Assigned task – Print the whole listing below again, exactly as given.

Data for this task –
· · · · ·

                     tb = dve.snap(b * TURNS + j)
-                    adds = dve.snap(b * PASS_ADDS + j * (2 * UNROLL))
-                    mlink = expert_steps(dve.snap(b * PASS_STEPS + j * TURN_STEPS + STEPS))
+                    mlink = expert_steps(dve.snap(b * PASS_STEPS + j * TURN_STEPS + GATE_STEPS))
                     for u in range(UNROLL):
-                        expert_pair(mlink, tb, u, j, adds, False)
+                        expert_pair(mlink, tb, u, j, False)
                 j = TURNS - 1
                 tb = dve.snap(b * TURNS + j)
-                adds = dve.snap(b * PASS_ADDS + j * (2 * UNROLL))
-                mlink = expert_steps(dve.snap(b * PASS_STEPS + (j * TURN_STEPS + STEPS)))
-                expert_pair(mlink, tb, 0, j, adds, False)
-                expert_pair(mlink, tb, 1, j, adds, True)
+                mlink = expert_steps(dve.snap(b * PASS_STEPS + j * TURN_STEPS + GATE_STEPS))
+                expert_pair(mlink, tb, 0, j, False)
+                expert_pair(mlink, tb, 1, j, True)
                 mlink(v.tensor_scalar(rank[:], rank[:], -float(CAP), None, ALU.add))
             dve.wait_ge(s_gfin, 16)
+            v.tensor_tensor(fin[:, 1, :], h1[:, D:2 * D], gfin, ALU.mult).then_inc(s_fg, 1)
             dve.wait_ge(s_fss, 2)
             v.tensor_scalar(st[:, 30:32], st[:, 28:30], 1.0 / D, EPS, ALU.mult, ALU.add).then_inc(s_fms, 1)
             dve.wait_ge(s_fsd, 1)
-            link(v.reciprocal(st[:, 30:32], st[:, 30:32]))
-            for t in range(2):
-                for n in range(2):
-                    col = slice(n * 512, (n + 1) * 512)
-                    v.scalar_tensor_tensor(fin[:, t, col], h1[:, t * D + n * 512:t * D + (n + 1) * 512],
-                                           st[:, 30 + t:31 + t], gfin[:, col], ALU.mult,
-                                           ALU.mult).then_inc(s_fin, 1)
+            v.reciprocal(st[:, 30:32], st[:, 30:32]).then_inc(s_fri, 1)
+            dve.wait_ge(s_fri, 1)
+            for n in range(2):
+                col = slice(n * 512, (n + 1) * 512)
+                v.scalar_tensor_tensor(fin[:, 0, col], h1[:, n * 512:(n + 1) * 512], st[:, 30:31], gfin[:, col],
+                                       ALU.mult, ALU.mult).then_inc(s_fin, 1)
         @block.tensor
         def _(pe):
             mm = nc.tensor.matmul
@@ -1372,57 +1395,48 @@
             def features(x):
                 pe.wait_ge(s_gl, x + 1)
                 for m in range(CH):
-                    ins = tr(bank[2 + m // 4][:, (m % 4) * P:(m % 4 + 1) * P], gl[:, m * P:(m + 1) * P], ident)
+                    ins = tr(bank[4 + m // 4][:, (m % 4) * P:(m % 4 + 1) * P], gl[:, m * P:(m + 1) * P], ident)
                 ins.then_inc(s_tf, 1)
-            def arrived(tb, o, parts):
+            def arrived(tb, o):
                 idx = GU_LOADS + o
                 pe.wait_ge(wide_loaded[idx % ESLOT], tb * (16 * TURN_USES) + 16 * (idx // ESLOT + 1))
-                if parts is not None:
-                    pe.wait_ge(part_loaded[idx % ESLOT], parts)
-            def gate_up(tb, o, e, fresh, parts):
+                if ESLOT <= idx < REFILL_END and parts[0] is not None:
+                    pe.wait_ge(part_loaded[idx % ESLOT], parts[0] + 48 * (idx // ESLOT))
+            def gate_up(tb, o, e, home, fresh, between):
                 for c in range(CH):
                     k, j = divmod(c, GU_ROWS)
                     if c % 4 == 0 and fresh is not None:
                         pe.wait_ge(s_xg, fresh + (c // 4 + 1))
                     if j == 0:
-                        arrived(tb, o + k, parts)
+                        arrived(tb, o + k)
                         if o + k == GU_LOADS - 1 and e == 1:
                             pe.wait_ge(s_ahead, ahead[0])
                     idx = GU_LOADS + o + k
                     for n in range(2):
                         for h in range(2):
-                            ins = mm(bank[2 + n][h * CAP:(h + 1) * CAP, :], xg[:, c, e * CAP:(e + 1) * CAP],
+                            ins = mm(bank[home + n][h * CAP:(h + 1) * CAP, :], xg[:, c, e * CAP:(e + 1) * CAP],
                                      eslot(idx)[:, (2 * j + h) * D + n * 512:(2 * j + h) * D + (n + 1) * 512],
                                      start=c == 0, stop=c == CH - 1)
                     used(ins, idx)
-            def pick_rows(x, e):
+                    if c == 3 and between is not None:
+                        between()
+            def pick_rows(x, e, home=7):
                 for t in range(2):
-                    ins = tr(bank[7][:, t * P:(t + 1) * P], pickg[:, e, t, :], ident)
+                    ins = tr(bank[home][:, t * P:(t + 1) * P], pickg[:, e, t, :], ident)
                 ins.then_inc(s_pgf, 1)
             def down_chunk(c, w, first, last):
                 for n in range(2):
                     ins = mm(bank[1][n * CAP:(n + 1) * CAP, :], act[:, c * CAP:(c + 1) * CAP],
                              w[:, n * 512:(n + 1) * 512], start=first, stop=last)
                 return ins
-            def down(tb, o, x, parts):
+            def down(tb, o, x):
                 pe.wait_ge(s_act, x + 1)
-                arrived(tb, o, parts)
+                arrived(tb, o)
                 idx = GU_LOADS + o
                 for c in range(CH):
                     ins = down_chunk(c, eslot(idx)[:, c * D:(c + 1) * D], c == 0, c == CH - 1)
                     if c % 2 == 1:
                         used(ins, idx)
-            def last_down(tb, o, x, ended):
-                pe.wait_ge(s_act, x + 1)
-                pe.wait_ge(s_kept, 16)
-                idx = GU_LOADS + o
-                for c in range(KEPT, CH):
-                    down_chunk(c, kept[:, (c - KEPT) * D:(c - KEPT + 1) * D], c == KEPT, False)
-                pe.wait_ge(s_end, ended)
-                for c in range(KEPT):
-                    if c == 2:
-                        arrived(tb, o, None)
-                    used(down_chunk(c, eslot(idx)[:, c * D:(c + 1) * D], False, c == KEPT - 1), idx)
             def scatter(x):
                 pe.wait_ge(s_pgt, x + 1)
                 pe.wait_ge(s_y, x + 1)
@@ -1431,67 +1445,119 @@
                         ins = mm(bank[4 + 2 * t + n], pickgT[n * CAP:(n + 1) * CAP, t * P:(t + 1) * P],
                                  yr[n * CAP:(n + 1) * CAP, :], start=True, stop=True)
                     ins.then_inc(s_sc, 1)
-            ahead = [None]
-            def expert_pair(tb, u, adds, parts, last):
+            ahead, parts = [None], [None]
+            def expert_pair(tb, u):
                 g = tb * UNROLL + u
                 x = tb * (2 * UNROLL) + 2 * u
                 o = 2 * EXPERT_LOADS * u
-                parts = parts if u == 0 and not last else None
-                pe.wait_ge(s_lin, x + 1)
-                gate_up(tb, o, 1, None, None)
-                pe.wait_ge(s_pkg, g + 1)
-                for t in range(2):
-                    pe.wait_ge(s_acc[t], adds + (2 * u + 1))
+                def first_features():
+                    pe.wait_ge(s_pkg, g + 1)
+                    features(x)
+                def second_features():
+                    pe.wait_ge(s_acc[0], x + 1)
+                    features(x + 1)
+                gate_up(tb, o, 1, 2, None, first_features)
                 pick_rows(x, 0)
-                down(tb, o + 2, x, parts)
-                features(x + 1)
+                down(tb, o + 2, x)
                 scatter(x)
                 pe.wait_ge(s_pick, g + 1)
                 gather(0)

· · · · ·

Answer to the problem –
                     tb = dve.snap(b * TURNS + j)
-                    adds = dve.snap(b * PASS_ADDS + j * (2 * UNROLL))
-                    mlink = expert_steps(dve.snap(b * PASS_STEPS + j * TURN_STEPS + STEPS))
+                    mlink = expert_steps(dve.snap(b * PASS_STEPS + j * TURN_STEPS + GATE_STEPS))
                     for u in range(UNROLL):
-                        expert_pair(mlink, tb, u, j, adds, False)
+                        expert_pair(mlink, tb, u, j, False)
                 j = TURNS - 1
                 tb = dve.snap(b * TURNS + j)
-                adds = dve.snap(b * PASS_ADDS + j * (2 * UNROLL))
-                mlink = expert_steps(dve.snap(b * PASS_STEPS + (j * TURN_STEPS + STEPS)))
-                expert_pair(mlink, tb, 0, j, adds, False)
-                expert_pair(mlink, tb, 1, j, adds, True)
+                mlink = expert_steps(dve.snap(b * PASS_STEPS + j * TURN_STEPS + GATE_STEPS))
+                expert_pair(mlink, tb, 0, j, False)
+                expert_pair(mlink, tb, 1, j, True)
                 mlink(v.tensor_scalar(rank[:], rank[:], -float(CAP), None, ALU.add))
             dve.wait_ge(s_gfin, 16)
+            v.tensor_tensor(fin[:, 1, :], h1[:, D:2 * D], gfin, ALU.mult).then_inc(s_fg, 1)
             dve.wait_ge(s_fss, 2)
             v.tensor_scalar(st[:, 30:32], st[:, 28:30], 1.0 / D, EPS, ALU.mult, ALU.add).then_inc(s_fms, 1)
             dve.wait_ge(s_fsd, 1)
-            link(v.reciprocal(st[:, 30:32], st[:, 30:32]))
-            for t in range(2):
-                for n in range(2):
-                    col = slice(n * 512, (n + 1) * 512)
-                    v.scalar_tensor_tensor(fin[:, t, col], h1[:, t * D + n * 512:t * D + (n + 1) * 512],
-                                           st[:, 30 + t:31 + t], gfin[:, col], ALU.mult,
-                                           ALU.mult).then_inc(s_fin, 1)
+            v.reciprocal(st[:, 30:32], st[:, 30:32]).then_inc(s_fri, 1)
+            dve.wait_ge(s_fri, 1)
+            for n in range(2):
+                col = slice(n * 512, (n + 1) * 512)
+                v.scalar_tensor_tensor(fin[:, 0, col], h1[:, n * 512:(n + 1) * 512], st[:, 30:31], gfin[:, col],
+                                       ALU.mult, ALU.mult).then_inc(s_fin, 1)
         @block.tensor
         def _(pe):
             mm = nc.tensor.matmul
@@ -1372,57 +1395,48 @@
             def features(x):
                 pe.wait_ge(s_gl, x + 1)
                 for m in range(CH):
-                    ins = tr(bank[2 + m // 4][:, (m % 4) * P:(m % 4 + 1) * P], gl[:, m * P:(m + 1) * P], ident)
+                    ins = tr(bank[4 + m // 4][:, (m % 4) * P:(m % 4 + 1) * P], gl[:, m * P:(m + 1) * P], ident)
                 ins.then_inc(s_tf, 1)
-            def arrived(tb, o, parts):
+            def arrived(tb, o):
                 idx = GU_LOADS + o
                 pe.wait_ge(wide_loaded[idx % ESLOT], tb * (16 * TURN_USES) + 16 * (idx // ESLOT + 1))
-                if parts is not None:
-                    pe.wait_ge(part_loaded[idx % ESLOT], parts)
-            def gate_up(tb, o, e, fresh, parts):
+                if ESLOT <= idx < REFILL_END and parts[0] is not None:
+                    pe.wait_ge(part_loaded[idx % ESLOT], parts[0] + 48 * (idx // ESLOT))
+            def gate_up(tb, o, e, home, fresh, between):
                 for c in range(CH):
                     k, j = divmod(c, GU_ROWS)
                     if c % 4 == 0 and fresh is not None:
                         pe.wait_ge(s_xg, fresh + (c // 4 + 1))
                     if j == 0:
-                        arrived(tb, o + k, parts)
+                        arrived(tb, o + k)
                         if o + k == GU_LOADS - 1 and e == 1:
                             pe.wait_ge(s_ahead, ahead[0])
                     idx = GU_LOADS + o + k
                     for n in range(2):
                         for h in range(2):
-                            ins = mm(bank[2 + n][h * CAP:(h + 1) * CAP, :], xg[:, c, e * CAP:(e + 1) * CAP],
+                            ins = mm(bank[home + n][h * CAP:(h + 1) * CAP, :], xg[:, c, e * CAP:(e + 1) * CAP],
                                      eslot(idx)[:, (2 * j + h) * D + n * 512:(2 * j + h) * D + (n + 1) * 512],
                                      start=c == 0, stop=c == CH - 1)
                     used(ins, idx)
-            def pick_rows(x, e):
+                    if c == 3 and between is not None:
+                        between()
+            def pick_rows(x, e, home=7):
                 for t in range(2):
-                    ins = tr(bank[7][:, t * P:(t + 1) * P], pickg[:, e, t, :], ident)
+                    ins = tr(bank[home][:, t * P:(t + 1) * P], pickg[:, e, t, :], ident)
                 ins.then_inc(s_pgf, 1)
             def down_chunk(c, w, first, last):
                 for n in range(2):
                     ins = mm(bank[1][n * CAP:(n + 1) * CAP, :], act[:, c * CAP:(c + 1) * CAP],
                              w[:, n * 512:(n + 1) * 512], start=first, stop=last)
                 return ins
-            def down(tb, o, x, parts):
+            def down(tb, o, x):
                 pe.wait_ge(s_act, x + 1)
-                arrived(tb, o, parts)
+                arrived(tb, o)
                 idx = GU_LOADS + o
                 for c in range(CH):
                     ins = down_chunk(c, eslot(idx)[:, c * D:(c + 1) * D], c == 0, c == CH - 1)
                     if c % 2 == 1:
                         used(ins, idx)
-            def last_down(tb, o, x, ended):
-                pe.wait_ge(s_act, x + 1)
-                pe.wait_ge(s_kept, 16)
-                idx = GU_LOADS + o
-                for c in range(KEPT, CH):
-                    down_chunk(c, kept[:, (c - KEPT) * D:(c - KEPT + 1) * D], c == KEPT, False)
-                pe.wait_ge(s_end, ended)
-                for c in range(KEPT):
-                    if c == 2:
-                        arrived(tb, o, None)
-                    used(down_chunk(c, eslot(idx)[:, c * D:(c + 1) * D], False, c == KEPT - 1), idx)
             def scatter(x):
                 pe.wait_ge(s_pgt, x + 1)
                 pe.wait_ge(s_y, x + 1)
@@ -1431,67 +1445,119 @@
                         ins = mm(bank[4 + 2 * t + n], pickgT[n * CAP:(n + 1) * CAP, t * P:(t + 1) * P],
                                  yr[n * CAP:(n + 1) * CAP, :], start=True, stop=True)
                     ins.then_inc(s_sc, 1)
-            ahead = [None]
-            def expert_pair(tb, u, adds, parts, last):
+            ahead, parts = [None], [None]
+            def expert_pair(tb, u):
                 g = tb * UNROLL + u
                 x = tb * (2 * UNROLL) + 2 * u
                 o = 2 * EXPERT_LOADS * u
-                parts = parts if u == 0 and not last else None
-                pe.wait_ge(s_lin, x + 1)
-                gate_up(tb, o, 1, None, None)
-                pe.wait_ge(s_pkg, g + 1)
-                for t in range(2):
-                    pe.wait_ge(s_acc[t], adds + (2 * u + 1))
+                def first_features():
+                    pe.wait_ge(s_pkg, g + 1)
+                    features(x)
+                def second_features():
+                    pe.wait_ge(s_acc[0], x + 1)
+                    features(x + 1)
+                gate_up(tb, o, 1, 2, None, first_features)
                 pick_rows(x, 0)
-                down(tb, o + 2, x, parts)
-                features(x + 1)
+                down(tb, o + 2, x)
                 scatter(x)
                 pe.wait_ge(s_pick, g + 1)
                 gather(0)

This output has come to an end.